In the data below, find the line containing "moves to +4.5.", then set down that line and every later line up to and including the line containing "is far earlier.", exactly.

The records: Begin

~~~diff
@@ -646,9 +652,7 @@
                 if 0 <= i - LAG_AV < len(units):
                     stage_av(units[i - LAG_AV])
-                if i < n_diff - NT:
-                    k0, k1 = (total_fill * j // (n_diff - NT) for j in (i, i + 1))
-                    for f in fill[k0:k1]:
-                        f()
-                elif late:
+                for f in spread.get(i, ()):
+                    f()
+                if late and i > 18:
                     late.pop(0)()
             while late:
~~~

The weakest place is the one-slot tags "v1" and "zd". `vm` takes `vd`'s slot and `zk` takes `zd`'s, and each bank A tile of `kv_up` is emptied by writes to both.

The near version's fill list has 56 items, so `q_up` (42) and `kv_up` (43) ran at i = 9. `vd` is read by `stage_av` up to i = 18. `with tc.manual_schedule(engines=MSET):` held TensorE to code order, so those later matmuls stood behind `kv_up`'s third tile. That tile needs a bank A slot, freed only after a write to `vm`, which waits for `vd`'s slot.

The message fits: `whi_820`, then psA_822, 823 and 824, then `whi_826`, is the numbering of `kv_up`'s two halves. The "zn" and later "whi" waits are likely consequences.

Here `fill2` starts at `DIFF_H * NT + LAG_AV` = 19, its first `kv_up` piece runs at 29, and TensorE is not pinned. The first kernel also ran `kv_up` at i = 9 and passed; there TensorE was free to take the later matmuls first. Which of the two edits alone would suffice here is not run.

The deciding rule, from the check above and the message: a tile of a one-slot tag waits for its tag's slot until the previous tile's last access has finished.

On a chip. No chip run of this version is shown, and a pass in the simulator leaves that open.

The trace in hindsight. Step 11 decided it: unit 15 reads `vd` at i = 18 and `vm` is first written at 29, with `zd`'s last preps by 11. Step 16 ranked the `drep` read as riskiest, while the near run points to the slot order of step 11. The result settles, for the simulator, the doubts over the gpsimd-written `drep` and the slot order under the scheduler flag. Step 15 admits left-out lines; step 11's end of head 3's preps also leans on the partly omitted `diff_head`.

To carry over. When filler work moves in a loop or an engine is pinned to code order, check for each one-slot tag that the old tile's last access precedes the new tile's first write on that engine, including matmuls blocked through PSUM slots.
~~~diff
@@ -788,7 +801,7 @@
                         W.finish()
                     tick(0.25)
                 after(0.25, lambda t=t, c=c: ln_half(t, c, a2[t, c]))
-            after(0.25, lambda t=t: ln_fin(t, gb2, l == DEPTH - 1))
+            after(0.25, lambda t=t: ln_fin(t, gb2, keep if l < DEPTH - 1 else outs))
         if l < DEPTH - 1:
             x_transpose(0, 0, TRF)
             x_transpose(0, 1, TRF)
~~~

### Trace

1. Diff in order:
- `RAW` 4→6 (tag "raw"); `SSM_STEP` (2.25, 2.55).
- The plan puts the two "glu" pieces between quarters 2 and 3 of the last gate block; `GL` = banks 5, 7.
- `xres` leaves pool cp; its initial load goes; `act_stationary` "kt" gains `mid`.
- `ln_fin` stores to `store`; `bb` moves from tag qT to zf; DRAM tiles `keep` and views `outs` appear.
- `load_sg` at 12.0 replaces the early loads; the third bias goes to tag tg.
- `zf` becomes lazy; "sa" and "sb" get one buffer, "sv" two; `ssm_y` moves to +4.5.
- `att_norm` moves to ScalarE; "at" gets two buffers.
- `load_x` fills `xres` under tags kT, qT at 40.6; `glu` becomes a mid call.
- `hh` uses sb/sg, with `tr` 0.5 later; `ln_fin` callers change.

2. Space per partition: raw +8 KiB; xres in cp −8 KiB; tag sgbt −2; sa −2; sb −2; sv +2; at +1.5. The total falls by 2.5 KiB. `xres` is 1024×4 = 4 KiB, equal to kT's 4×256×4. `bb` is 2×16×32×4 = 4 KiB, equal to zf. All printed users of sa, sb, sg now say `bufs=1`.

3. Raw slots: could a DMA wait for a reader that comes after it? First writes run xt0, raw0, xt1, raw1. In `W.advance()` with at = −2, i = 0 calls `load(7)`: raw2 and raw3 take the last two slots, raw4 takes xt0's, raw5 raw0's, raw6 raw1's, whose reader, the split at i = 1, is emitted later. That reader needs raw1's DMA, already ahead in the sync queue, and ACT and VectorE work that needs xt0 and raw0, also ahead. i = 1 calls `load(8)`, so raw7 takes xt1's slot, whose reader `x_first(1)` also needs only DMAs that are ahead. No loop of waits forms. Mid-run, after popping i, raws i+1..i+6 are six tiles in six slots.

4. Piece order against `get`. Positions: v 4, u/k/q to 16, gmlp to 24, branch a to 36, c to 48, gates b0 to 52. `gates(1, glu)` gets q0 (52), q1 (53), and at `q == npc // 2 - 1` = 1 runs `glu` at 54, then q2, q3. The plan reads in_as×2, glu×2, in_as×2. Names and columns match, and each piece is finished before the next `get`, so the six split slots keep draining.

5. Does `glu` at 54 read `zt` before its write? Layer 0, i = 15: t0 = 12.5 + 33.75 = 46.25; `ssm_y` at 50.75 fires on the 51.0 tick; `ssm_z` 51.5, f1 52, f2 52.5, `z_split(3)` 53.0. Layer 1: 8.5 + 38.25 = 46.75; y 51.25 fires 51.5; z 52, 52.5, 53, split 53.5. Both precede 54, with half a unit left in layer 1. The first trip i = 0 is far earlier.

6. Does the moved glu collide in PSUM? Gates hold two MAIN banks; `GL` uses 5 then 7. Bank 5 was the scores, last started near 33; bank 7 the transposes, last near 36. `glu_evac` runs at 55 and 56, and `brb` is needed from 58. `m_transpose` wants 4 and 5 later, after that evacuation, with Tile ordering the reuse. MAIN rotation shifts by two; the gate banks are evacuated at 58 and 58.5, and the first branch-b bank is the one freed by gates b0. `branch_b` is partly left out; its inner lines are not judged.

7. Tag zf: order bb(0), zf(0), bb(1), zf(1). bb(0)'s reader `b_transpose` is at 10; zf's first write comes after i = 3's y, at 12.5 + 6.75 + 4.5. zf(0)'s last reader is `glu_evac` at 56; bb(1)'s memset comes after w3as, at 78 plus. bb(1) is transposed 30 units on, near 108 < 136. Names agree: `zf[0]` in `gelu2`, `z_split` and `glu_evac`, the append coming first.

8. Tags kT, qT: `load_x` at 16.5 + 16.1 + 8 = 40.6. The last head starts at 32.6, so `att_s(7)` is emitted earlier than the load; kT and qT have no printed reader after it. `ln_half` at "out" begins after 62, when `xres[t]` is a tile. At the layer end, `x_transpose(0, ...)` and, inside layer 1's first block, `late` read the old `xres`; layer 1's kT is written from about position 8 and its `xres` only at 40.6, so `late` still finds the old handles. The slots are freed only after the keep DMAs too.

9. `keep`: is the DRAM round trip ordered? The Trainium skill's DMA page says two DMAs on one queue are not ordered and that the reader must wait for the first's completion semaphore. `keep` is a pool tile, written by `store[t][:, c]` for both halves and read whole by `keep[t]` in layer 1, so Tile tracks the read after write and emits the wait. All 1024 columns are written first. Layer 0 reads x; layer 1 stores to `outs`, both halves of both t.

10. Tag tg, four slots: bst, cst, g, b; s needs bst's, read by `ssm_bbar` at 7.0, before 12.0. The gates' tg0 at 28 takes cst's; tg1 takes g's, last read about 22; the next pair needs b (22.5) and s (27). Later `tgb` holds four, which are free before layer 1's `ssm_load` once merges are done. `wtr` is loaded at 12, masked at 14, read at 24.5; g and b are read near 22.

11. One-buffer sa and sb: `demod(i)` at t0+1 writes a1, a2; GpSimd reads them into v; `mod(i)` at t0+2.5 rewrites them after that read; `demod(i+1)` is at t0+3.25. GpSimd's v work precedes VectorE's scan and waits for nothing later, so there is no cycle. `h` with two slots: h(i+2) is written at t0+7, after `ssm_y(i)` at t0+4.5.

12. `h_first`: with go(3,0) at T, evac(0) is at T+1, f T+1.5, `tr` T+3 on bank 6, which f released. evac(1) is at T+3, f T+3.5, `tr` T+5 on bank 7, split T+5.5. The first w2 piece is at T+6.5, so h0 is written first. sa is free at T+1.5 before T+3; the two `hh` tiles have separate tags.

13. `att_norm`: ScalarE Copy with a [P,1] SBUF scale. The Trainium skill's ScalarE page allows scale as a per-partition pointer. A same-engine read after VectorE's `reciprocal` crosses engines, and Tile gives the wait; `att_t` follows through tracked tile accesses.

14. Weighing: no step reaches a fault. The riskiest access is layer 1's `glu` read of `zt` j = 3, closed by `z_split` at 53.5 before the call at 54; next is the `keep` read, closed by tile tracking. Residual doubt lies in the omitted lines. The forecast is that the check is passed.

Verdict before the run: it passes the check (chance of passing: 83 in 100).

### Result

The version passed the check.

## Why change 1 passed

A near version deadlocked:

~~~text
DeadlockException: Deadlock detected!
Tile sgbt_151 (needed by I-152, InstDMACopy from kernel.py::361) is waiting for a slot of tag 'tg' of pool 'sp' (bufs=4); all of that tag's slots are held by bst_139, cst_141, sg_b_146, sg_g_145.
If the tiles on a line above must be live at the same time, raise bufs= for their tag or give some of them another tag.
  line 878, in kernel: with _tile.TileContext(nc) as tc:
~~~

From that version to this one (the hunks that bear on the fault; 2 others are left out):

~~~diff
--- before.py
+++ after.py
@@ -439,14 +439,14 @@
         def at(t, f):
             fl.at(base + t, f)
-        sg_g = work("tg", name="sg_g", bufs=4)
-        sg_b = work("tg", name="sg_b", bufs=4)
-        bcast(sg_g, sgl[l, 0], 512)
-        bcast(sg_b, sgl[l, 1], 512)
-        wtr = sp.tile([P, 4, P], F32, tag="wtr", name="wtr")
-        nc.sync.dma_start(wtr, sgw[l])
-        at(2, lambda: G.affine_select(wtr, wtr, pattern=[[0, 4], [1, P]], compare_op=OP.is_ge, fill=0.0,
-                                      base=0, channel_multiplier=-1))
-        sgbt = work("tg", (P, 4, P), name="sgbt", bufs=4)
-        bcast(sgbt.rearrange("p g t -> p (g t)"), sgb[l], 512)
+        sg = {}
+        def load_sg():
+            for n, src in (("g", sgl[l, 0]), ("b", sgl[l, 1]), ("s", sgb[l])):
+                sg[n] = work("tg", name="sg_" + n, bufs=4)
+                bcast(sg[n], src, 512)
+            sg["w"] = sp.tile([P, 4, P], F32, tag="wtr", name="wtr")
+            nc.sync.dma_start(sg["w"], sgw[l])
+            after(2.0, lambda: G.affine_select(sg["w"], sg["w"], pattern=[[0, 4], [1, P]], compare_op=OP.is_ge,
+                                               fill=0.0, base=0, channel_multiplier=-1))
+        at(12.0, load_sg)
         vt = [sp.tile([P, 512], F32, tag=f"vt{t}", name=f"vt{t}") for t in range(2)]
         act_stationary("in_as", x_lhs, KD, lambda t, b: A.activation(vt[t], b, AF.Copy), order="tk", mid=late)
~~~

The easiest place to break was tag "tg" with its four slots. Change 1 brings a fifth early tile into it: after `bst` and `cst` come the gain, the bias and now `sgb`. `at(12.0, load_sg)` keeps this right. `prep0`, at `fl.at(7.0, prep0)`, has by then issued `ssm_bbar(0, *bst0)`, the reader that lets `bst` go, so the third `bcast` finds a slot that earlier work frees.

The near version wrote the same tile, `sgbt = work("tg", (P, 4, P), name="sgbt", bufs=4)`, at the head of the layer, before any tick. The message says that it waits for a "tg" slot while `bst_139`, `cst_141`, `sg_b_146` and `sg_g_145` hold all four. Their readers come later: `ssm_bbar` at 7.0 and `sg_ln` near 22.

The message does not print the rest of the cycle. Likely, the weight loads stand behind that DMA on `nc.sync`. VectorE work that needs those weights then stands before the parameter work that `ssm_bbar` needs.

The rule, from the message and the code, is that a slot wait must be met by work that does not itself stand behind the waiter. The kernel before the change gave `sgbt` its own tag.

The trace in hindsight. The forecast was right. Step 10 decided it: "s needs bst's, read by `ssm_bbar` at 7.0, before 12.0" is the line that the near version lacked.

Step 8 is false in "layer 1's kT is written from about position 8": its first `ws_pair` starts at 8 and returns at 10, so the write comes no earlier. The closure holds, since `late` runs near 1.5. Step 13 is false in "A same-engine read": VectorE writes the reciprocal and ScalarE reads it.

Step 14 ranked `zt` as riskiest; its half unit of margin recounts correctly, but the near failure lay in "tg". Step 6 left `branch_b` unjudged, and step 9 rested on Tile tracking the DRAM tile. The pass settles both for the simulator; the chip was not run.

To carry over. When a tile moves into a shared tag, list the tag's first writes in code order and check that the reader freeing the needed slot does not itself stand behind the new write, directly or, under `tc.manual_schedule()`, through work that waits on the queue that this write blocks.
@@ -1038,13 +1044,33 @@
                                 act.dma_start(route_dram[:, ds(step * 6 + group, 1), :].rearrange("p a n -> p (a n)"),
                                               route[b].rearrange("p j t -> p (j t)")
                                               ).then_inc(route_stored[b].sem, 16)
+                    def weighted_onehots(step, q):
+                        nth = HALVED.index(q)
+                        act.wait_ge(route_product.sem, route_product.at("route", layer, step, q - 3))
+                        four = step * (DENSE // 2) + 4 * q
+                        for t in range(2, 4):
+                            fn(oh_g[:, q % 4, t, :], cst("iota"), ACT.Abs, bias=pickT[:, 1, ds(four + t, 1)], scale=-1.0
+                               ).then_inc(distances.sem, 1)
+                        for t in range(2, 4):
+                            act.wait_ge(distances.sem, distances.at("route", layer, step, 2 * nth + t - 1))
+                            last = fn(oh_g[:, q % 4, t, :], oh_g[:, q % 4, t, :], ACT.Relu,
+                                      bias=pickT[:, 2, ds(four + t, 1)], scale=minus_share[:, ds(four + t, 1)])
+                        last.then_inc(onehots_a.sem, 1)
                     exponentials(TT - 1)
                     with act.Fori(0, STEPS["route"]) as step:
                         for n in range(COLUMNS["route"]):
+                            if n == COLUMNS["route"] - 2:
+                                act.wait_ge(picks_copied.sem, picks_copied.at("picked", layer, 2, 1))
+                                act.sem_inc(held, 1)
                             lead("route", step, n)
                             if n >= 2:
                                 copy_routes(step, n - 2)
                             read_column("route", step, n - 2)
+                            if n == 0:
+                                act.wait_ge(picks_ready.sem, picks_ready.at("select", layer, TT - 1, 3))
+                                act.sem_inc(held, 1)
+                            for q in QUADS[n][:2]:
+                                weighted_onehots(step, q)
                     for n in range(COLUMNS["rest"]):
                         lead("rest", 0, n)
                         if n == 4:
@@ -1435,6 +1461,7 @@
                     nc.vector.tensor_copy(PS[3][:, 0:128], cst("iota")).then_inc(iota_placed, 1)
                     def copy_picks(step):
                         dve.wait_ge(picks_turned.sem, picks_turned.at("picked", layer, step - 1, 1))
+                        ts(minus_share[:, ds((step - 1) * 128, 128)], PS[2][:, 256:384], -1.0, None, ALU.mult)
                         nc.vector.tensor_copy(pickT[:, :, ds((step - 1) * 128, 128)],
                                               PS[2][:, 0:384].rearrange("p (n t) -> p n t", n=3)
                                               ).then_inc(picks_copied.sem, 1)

The records: End

# [Result below]
- `zf` becomes lazy; "sa" and "sb" get one buffer, "sv" two; `ssm_y` moves to +4.5.
- `att_norm` moves to ScalarE; "at" gets two buffers.
- `load_x` fills `xres` under tags kT, qT at 40.6; `glu` becomes a mid call.
- `hh` uses sb/sg, with `tr` 0.5 later; `ln_fin` callers change.

2. Space per partition: raw +8 KiB; xres in cp −8 KiB; tag sgbt −2; sa −2; sb −2; sv +2; at +1.5. The total falls by 2.5 KiB. `xres` is 1024×4 = 4 KiB, equal to kT's 4×256×4. `bb` is 2×16×32×4 = 4 KiB, equal to zf. All printed users of sa, sb, sg now say `bufs=1`.

3. Raw slots: could a DMA wait for a reader that comes after it? First writes run xt0, raw0, xt1, raw1. In `W.advance()` with at = −2, i = 0 calls `load(7)`: raw2 and raw3 take the last two slots, raw4 takes xt0's, raw5 raw0's, raw6 raw1's, whose reader, the split at i = 1, is emitted later. That reader needs raw1's DMA, already ahead in the sync queue, and ACT and VectorE work that needs xt0 and raw0, also ahead. i = 1 calls `load(8)`, so raw7 takes xt1's slot, whose reader `x_first(1)` also needs only DMAs that are ahead. No loop of waits forms. Mid-run, after popping i, raws i+1..i+6 are six tiles in six slots.

4. Piece order against `get`. Positions: v 4, u/k/q to 16, gmlp to 24, branch a to 36, c to 48, gates b0 to 52. `gates(1, glu)` gets q0 (52), q1 (53), and at `q == npc // 2 - 1` = 1 runs `glu` at 54, then q2, q3. The plan reads in_as×2, glu×2, in_as×2. Names and columns match, and each piece is finished before the next `get`, so the six split slots keep draining.

5. Does `glu` at 54 read `zt` before its write? Layer 0, i = 15: t0 = 12.5 + 33.75 = 46.25; `ssm_y` at 50.75 fires on the 51.0 tick; `ssm_z` 51.5, f1 52, f2 52.5, `z_split(3)` 53.0. Layer 1: 8.5 + 38.25 = 46.75; y 51.25 fires 51.5; z 52, 52.5, 53, split 53.5. Both precede 54, with half a unit left in layer 1. The first trip i = 0 is far earlier.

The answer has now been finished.